• _EXERCISE REQUIREMENTS_
Would you please return the lines of the entries below starting at the line that has "ATTN_WIDTH = N_HEADS * HEAD_DIM" and ending at the line that has "(DEPTH, D_MODEL), f32)", both included, exactly as they are?

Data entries
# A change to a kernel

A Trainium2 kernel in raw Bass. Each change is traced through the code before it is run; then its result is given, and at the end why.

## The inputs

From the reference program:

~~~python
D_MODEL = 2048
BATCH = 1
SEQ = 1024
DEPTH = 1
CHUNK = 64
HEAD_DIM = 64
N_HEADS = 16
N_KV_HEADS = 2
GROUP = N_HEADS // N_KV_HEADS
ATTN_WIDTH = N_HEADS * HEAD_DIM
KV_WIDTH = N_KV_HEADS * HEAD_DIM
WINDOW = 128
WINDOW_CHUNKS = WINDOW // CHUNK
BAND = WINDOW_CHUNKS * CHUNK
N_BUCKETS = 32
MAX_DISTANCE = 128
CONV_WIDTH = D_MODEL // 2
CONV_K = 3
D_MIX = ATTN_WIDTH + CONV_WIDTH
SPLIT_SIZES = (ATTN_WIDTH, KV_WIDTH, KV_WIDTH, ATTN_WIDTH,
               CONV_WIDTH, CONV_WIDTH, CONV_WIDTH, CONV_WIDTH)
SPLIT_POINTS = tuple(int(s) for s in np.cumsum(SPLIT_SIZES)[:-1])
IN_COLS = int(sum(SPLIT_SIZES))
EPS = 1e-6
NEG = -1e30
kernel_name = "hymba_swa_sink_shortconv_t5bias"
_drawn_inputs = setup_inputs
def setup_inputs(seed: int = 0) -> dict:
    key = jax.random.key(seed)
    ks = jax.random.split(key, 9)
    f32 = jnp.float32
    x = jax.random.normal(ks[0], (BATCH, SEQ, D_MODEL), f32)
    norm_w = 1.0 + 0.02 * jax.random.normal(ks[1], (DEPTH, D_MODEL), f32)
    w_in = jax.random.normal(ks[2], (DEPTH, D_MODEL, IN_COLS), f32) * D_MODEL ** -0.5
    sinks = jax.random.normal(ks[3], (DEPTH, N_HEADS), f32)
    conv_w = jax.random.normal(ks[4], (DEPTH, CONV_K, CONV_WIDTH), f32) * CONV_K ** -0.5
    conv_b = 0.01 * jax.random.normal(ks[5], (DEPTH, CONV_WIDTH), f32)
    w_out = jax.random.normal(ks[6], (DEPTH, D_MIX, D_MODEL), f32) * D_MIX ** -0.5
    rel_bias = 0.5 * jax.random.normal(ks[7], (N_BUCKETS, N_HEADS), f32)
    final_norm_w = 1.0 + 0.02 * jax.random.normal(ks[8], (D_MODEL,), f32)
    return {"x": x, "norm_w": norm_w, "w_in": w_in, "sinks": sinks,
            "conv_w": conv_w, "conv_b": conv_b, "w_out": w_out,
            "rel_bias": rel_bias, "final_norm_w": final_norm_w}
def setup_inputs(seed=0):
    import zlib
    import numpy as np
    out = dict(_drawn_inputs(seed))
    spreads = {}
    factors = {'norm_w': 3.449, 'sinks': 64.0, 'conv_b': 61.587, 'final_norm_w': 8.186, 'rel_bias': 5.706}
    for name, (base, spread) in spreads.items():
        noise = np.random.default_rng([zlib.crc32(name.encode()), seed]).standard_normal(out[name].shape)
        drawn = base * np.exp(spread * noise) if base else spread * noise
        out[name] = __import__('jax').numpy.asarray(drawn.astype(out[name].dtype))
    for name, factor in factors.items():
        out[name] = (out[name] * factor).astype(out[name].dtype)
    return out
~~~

• _REPLY_
ATTN_WIDTH = N_HEADS * HEAD_DIM
KV_WIDTH = N_KV_HEADS * HEAD_DIM
WINDOW = 128
WINDOW_CHUNKS = WINDOW // CHUNK
BAND = WINDOW_CHUNKS * CHUNK
N_BUCKETS = 32
MAX_DISTANCE = 128
CONV_WIDTH = D_MODEL // 2
CONV_K = 3
D_MIX = ATTN_WIDTH + CONV_WIDTH
SPLIT_SIZES = (ATTN_WIDTH, KV_WIDTH, KV_WIDTH, ATTN_WIDTH,
               CONV_WIDTH, CONV_WIDTH, CONV_WIDTH, CONV_WIDTH)
SPLIT_POINTS = tuple(int(s) for s in np.cumsum(SPLIT_SIZES)[:-1])
IN_COLS = int(sum(SPLIT_SIZES))
EPS = 1e-6
NEG = -1e30
kernel_name = "hymba_swa_sink_shortconv_t5bias"
_drawn_inputs = setup_inputs
def setup_inputs(seed: int = 0) -> dict:
    key = jax.random.key(seed)
    ks = jax.random.split(key, 9)
    f32 = jnp.float32
    x = jax.random.normal(ks[0], (BATCH, SEQ, D_MODEL), f32)
    norm_w = 1.0 + 0.02 * jax.random.normal(ks[1], (DEPTH, D_MODEL), f32)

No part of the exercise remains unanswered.